REQUIRED WORK:
Going down the data below, set down exactly the line with "instead of 2.9." and each line after it through the line with "When TensorE bounds"; no other lines.

Stored records:
»»

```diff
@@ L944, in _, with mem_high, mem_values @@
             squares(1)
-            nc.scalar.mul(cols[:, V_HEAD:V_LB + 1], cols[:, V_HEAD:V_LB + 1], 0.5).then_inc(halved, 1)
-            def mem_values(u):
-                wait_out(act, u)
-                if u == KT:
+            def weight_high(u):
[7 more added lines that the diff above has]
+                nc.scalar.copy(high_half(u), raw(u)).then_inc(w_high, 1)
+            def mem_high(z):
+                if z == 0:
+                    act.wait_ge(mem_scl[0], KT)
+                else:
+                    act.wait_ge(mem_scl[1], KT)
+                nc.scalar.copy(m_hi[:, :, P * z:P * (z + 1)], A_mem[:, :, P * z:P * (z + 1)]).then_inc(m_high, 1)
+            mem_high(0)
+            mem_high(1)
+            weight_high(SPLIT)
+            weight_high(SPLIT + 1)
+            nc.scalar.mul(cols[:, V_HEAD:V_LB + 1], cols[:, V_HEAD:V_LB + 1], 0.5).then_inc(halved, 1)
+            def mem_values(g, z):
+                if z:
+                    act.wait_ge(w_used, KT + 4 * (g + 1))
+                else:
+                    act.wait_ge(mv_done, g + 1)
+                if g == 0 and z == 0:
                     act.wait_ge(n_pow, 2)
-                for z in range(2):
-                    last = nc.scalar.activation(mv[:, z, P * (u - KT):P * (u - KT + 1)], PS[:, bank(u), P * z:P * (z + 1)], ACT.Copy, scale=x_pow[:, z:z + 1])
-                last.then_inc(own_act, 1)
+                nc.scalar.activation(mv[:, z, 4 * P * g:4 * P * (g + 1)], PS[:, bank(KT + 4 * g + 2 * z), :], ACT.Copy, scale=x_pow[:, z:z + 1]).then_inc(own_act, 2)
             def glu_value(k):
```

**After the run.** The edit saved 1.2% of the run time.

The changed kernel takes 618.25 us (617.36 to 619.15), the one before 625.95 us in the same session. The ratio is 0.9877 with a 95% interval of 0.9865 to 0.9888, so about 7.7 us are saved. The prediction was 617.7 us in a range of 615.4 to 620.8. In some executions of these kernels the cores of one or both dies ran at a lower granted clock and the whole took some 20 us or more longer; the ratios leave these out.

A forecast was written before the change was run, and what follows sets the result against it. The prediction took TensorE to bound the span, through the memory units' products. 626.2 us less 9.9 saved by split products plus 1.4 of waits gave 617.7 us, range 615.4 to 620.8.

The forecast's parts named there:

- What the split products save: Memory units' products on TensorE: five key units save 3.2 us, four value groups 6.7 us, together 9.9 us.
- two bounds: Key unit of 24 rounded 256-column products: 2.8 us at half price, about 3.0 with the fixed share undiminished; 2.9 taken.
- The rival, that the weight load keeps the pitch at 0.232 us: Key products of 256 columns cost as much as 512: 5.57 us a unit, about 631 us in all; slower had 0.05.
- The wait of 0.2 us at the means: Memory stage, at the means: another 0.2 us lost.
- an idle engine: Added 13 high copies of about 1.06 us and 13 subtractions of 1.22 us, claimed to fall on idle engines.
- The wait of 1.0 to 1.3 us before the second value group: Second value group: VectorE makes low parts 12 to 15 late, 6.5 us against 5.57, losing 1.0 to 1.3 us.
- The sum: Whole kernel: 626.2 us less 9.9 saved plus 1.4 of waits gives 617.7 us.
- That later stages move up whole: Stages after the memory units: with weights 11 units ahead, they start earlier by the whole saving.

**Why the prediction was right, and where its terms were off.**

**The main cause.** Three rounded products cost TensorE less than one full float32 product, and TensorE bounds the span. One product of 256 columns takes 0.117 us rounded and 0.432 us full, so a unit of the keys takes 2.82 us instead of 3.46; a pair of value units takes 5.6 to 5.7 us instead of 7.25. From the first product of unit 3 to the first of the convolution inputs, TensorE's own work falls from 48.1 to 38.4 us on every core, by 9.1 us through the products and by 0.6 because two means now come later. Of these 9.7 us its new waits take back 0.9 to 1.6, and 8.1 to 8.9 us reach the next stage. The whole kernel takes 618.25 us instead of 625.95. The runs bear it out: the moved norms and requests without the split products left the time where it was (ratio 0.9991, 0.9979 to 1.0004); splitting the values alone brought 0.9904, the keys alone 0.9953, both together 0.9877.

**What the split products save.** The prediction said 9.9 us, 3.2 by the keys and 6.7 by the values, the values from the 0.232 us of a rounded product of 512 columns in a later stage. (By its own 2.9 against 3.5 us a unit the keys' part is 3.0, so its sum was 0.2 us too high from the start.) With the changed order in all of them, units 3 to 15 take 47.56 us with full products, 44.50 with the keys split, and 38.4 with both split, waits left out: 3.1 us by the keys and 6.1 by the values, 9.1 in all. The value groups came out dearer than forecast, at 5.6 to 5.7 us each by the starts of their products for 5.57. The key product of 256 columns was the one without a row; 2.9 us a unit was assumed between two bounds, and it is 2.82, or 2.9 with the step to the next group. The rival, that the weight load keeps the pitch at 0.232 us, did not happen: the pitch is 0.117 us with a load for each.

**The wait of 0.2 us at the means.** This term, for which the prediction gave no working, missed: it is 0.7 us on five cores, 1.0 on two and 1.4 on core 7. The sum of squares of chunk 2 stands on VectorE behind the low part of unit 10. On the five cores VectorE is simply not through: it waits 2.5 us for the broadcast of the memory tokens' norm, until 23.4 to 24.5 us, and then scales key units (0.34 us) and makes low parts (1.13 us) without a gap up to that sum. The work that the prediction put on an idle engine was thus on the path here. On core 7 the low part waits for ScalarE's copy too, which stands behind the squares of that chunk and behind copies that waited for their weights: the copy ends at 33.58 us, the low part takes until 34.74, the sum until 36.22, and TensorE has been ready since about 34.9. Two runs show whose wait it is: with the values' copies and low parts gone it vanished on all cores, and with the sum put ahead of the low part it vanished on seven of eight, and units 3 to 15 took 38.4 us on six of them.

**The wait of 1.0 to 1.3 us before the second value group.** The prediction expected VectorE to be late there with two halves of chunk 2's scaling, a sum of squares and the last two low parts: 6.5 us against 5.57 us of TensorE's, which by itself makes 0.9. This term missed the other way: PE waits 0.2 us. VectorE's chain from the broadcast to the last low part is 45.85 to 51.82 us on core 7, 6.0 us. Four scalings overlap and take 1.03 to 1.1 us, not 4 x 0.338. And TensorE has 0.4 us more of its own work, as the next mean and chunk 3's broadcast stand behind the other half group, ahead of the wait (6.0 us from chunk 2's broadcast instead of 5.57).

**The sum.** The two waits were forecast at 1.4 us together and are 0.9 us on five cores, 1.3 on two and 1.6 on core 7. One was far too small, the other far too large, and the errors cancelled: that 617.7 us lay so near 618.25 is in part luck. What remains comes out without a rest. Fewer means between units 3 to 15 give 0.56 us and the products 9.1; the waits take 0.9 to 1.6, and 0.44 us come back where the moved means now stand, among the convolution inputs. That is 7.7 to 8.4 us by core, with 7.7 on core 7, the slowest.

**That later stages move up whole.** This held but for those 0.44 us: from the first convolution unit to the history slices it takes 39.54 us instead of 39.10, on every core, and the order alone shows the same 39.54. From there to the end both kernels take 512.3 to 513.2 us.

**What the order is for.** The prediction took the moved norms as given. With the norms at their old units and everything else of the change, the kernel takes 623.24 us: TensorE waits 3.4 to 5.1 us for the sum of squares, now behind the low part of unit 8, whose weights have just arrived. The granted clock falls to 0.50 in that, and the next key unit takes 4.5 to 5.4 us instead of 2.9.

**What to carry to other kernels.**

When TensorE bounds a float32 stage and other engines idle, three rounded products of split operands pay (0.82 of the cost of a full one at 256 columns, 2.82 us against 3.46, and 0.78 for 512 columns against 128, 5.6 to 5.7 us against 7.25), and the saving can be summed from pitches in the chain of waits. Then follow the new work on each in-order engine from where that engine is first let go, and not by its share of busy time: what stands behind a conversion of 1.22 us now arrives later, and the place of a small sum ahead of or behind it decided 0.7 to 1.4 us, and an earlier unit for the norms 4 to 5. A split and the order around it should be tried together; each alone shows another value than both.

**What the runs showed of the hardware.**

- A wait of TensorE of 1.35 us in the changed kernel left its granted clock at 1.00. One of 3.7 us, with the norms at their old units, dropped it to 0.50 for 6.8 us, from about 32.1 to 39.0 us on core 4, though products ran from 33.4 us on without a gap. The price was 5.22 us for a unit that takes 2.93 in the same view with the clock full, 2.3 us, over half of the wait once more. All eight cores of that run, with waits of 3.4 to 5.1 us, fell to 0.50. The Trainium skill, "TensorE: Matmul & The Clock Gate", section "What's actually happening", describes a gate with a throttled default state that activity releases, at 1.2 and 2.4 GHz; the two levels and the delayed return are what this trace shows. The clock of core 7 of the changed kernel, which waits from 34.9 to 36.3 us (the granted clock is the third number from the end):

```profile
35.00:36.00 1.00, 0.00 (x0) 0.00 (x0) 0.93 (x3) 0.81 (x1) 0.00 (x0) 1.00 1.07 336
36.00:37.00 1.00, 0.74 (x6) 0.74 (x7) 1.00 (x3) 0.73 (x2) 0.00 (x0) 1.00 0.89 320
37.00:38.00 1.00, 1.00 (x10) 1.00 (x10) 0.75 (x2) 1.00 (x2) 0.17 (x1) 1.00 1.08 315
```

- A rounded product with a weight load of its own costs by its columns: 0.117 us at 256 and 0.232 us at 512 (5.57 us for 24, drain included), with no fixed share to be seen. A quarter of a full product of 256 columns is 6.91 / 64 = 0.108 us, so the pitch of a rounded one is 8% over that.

««

TASK SOLUTION:
**What the order is for.** The prediction took the moved norms as given. With the norms at their old units and everything else of the change, the kernel takes 623.24 us: TensorE waits 3.4 to 5.1 us for the sum of squares, now behind the low part of unit 8, whose weights have just arrived. The granted clock falls to 0.50 in that, and the next key unit takes 4.5 to 5.4 us instead of 2.9.

**What to carry to other kernels.**

When TensorE bounds a float32 stage and other engines idle, three rounded products of split operands pay (0.82 of the cost of a full one at 256 columns, 2.82 us against 3.46, and 0.78 for 512 columns against 128, 5.6 to 5.7 us against 7.25), and the saving can be summed from pitches in the chain of waits. Then follow the new work on each in-order engine from where that engine is first let go, and not by its share of busy time: what stands behind a conversion of 1.22 us now arrives later, and the place of a small sum ahead of or behind it decided 0.7 to 1.4 us, and an earlier unit for the norms 4 to 5. A split and the order around it should be tried together; each alone shows another value than both.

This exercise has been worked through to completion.